* Task data
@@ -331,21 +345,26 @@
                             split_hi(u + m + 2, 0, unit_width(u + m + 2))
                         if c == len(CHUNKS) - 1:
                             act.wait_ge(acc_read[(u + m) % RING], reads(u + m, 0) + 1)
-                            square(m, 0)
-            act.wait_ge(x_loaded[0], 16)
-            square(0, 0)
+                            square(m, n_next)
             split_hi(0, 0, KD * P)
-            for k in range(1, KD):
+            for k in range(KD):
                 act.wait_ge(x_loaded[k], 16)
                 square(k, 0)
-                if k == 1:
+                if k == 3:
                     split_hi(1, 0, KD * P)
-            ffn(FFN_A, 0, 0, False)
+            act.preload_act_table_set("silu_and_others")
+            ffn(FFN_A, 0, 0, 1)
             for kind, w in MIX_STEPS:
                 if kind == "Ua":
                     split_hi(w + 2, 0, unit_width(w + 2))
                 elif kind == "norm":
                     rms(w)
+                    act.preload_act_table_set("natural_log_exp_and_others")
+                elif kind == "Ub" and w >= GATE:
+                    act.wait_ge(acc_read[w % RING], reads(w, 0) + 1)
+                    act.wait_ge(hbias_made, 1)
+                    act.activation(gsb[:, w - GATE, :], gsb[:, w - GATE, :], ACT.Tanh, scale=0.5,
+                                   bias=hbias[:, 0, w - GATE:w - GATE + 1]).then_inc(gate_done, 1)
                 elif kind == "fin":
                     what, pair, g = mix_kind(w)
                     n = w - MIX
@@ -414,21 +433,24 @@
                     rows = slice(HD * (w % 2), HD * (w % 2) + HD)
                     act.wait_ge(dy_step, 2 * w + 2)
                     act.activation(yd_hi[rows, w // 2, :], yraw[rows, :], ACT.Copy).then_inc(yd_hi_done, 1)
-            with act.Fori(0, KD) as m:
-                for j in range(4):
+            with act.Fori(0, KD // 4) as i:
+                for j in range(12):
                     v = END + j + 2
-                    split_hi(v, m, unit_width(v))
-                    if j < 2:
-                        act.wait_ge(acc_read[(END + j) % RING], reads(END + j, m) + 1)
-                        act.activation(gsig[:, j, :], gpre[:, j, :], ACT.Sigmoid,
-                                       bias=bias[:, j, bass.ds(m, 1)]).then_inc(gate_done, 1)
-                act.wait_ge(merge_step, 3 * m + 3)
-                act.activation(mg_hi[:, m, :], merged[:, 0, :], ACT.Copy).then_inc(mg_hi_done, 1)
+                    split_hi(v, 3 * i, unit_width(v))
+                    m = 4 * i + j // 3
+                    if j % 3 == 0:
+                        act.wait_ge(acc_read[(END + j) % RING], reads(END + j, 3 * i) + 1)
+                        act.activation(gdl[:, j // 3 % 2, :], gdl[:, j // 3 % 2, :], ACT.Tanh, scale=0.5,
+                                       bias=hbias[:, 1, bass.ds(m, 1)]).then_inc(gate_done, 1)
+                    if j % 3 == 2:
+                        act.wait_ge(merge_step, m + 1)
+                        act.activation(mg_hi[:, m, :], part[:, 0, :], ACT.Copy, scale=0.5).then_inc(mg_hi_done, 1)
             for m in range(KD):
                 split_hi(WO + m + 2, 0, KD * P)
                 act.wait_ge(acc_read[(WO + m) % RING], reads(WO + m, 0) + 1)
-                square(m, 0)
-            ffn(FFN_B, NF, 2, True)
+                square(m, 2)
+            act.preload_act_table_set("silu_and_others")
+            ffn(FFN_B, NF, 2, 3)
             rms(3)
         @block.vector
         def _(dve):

* Work task
In full and without alteration, copy the entries.

* Answer space
@@ -331,21 +345,26 @@
                             split_hi(u + m + 2, 0, unit_width(u + m + 2))
                         if c == len(CHUNKS) - 1:
                             act.wait_ge(acc_read[(u + m) % RING], reads(u + m, 0) + 1)
-                            square(m, 0)
-            act.wait_ge(x_loaded[0], 16)
-            square(0, 0)
+                            square(m, n_next)
             split_hi(0, 0, KD * P)
-            for k in range(1, KD):
+            for k in range(KD):
                 act.wait_ge(x_loaded[k], 16)
                 square(k, 0)
-                if k == 1:
+                if k == 3:
                     split_hi(1, 0, KD * P)
-            ffn(FFN_A, 0, 0, False)
+            act.preload_act_table_set("silu_and_others")
+            ffn(FFN_A, 0, 0, 1)
             for kind, w in MIX_STEPS:
                 if kind == "Ua":
                     split_hi(w + 2, 0, unit_width(w + 2))
                 elif kind == "norm":
                     rms(w)
+                    act.preload_act_table_set("natural_log_exp_and_others")
+                elif kind == "Ub" and w >= GATE:
+                    act.wait_ge(acc_read[w % RING], reads(w, 0) + 1)
+                    act.wait_ge(hbias_made, 1)
+                    act.activation(gsb[:, w - GATE, :], gsb[:, w - GATE, :], ACT.Tanh, scale=0.5,
+                                   bias=hbias[:, 0, w - GATE:w - GATE + 1]).then_inc(gate_done, 1)
                 elif kind == "fin":
                     what, pair, g = mix_kind(w)
                     n = w - MIX
@@ -414,21 +433,24 @@
                     rows = slice(HD * (w % 2), HD * (w % 2) + HD)
                     act.wait_ge(dy_step, 2 * w + 2)
                     act.activation(yd_hi[rows, w // 2, :], yraw[rows, :], ACT.Copy).then_inc(yd_hi_done, 1)
-            with act.Fori(0, KD) as m:
-                for j in range(4):
+            with act.Fori(0, KD // 4) as i:
+                for j in range(12):
                     v = END + j + 2
-                    split_hi(v, m, unit_width(v))
-                    if j < 2:
-                        act.wait_ge(acc_read[(END + j) % RING], reads(END + j, m) + 1)
-                        act.activation(gsig[:, j, :], gpre[:, j, :], ACT.Sigmoid,
-                                       bias=bias[:, j, bass.ds(m, 1)]).then_inc(gate_done, 1)
-                act.wait_ge(merge_step, 3 * m + 3)
-                act.activation(mg_hi[:, m, :], merged[:, 0, :], ACT.Copy).then_inc(mg_hi_done, 1)
+                    split_hi(v, 3 * i, unit_width(v))
+                    m = 4 * i + j // 3
+                    if j % 3 == 0:
+                        act.wait_ge(acc_read[(END + j) % RING], reads(END + j, 3 * i) + 1)
+                        act.activation(gdl[:, j // 3 % 2, :], gdl[:, j // 3 % 2, :], ACT.Tanh, scale=0.5,
+                                       bias=hbias[:, 1, bass.ds(m, 1)]).then_inc(gate_done, 1)
+                    if j % 3 == 2:
+                        act.wait_ge(merge_step, m + 1)
+                        act.activation(mg_hi[:, m, :], part[:, 0, :], ACT.Copy, scale=0.5).then_inc(mg_hi_done, 1)
             for m in range(KD):
                 split_hi(WO + m + 2, 0, KD * P)
                 act.wait_ge(acc_read[(WO + m) % RING], reads(WO + m, 0) + 1)
-                square(m, 0)
-            ffn(FFN_B, NF, 2, True)
+                square(m, 2)
+            act.preload_act_table_set("silu_and_others")
+            ffn(FFN_B, NF, 2, 3)
             rms(3)
         @block.vector
         def _(dve):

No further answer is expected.